**Source material:**
>>

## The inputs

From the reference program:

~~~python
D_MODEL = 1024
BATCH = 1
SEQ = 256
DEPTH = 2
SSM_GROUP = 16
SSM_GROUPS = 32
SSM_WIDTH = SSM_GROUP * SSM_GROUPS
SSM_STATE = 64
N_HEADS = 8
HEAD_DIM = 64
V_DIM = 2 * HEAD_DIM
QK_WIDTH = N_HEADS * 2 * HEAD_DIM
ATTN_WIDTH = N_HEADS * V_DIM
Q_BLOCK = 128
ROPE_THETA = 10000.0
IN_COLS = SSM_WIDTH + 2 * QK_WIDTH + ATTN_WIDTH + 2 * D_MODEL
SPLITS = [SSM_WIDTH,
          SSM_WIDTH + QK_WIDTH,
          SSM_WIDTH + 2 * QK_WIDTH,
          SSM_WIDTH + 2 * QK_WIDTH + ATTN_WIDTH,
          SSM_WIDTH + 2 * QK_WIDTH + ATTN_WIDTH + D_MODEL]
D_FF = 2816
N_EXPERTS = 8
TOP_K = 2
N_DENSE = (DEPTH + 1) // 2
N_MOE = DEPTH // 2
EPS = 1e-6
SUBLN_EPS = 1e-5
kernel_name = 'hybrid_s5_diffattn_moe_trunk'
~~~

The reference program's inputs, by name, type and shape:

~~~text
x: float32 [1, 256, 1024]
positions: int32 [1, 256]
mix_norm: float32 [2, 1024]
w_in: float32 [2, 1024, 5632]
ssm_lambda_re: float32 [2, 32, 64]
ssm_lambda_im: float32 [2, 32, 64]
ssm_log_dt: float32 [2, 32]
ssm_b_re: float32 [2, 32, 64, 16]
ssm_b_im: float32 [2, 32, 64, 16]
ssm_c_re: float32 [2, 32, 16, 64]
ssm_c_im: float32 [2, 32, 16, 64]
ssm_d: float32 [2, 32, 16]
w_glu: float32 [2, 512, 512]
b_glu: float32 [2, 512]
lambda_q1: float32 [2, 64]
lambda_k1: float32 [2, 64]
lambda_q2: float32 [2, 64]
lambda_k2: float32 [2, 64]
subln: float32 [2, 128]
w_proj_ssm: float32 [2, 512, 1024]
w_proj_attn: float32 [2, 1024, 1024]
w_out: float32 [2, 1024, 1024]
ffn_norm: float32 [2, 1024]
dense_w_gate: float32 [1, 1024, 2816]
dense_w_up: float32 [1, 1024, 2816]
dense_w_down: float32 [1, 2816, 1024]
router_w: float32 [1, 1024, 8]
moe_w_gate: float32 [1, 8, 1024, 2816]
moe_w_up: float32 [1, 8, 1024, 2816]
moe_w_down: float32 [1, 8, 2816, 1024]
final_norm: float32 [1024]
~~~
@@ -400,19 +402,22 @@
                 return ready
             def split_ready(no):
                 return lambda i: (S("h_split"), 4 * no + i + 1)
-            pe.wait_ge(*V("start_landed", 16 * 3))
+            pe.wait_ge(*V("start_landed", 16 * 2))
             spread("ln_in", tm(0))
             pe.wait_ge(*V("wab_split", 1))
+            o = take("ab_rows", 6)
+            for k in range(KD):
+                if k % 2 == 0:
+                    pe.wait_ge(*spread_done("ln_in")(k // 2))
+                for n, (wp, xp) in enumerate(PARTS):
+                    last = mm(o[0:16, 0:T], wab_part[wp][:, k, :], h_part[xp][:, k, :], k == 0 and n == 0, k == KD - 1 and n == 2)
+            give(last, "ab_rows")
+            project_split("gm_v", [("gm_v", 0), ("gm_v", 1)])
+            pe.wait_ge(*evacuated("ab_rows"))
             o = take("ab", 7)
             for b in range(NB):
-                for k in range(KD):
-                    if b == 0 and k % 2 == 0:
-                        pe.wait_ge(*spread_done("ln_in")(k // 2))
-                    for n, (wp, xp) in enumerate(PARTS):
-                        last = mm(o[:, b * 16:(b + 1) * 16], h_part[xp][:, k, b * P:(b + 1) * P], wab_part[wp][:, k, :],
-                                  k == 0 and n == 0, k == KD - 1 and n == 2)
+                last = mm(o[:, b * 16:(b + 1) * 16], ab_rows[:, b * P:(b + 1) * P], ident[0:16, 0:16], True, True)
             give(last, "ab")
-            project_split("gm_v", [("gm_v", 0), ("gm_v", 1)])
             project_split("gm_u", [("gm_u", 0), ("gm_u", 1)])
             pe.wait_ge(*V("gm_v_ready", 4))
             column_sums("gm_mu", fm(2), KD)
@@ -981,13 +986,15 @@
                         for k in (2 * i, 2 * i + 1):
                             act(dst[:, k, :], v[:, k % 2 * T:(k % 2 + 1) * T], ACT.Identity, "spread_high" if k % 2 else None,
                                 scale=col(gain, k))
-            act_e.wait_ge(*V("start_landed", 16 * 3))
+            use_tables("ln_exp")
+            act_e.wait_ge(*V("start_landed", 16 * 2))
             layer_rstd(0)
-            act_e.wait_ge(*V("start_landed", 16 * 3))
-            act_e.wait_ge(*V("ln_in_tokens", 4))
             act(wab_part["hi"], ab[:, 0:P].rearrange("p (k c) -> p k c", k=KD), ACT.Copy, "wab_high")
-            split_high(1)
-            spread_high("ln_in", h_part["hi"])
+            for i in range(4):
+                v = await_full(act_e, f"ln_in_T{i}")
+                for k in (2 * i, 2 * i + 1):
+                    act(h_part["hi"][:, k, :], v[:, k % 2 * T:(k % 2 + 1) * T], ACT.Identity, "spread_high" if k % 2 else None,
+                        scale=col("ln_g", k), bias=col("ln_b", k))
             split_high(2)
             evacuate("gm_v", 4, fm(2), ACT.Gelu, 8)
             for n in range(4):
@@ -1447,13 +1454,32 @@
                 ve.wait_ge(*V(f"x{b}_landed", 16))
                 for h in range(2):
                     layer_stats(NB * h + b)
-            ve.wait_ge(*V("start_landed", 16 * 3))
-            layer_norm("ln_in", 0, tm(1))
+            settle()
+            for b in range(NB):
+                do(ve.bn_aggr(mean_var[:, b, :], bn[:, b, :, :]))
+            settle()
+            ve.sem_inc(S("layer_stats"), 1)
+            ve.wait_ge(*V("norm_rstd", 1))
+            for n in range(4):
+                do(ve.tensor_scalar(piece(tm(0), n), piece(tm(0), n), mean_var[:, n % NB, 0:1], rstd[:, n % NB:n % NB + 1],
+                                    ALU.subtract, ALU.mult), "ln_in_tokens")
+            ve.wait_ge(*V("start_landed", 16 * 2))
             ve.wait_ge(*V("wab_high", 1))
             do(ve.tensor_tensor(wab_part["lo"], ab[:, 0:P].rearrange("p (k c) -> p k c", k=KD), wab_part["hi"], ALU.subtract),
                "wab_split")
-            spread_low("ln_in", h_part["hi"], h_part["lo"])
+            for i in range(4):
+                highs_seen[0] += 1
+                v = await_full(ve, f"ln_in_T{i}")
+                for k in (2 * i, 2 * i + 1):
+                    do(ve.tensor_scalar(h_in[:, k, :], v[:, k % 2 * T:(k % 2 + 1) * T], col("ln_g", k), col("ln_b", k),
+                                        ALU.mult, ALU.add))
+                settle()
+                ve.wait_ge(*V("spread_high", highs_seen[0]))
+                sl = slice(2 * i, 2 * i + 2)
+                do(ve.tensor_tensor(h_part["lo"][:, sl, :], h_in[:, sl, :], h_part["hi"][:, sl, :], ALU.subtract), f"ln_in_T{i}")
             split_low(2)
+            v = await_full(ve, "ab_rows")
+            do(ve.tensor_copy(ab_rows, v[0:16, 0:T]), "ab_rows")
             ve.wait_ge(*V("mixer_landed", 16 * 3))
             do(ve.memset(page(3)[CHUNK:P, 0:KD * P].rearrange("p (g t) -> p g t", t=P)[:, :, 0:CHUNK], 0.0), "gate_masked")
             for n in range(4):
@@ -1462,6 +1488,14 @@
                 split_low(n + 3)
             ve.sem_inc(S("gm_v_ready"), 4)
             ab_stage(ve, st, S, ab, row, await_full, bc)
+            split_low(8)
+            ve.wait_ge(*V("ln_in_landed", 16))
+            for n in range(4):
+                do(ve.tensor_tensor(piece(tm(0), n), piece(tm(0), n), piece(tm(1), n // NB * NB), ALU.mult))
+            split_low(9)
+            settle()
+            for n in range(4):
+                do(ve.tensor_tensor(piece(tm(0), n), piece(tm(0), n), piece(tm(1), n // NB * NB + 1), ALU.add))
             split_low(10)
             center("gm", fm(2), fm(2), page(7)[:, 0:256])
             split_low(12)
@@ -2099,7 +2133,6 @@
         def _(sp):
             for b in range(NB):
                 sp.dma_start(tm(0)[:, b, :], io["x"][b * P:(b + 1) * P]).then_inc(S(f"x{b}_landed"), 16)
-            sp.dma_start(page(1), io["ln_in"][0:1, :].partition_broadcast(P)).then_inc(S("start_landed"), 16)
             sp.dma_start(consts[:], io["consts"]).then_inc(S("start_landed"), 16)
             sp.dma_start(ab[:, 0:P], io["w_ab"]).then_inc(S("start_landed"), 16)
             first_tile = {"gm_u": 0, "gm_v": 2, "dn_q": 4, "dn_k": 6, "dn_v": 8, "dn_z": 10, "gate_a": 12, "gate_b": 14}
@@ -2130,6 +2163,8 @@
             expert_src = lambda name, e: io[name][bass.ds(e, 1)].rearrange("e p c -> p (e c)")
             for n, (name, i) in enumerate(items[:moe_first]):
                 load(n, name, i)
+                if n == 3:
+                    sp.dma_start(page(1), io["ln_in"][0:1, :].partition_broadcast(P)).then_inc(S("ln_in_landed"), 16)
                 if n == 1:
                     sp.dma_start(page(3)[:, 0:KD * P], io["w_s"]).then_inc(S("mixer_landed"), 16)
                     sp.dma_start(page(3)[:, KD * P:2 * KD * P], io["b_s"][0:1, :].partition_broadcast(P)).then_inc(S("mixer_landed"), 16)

<<

**Task details:** Before answering, check every line of the records for the string "reference", then state how many lines have it, with the number only.

**Exercise solution:** 2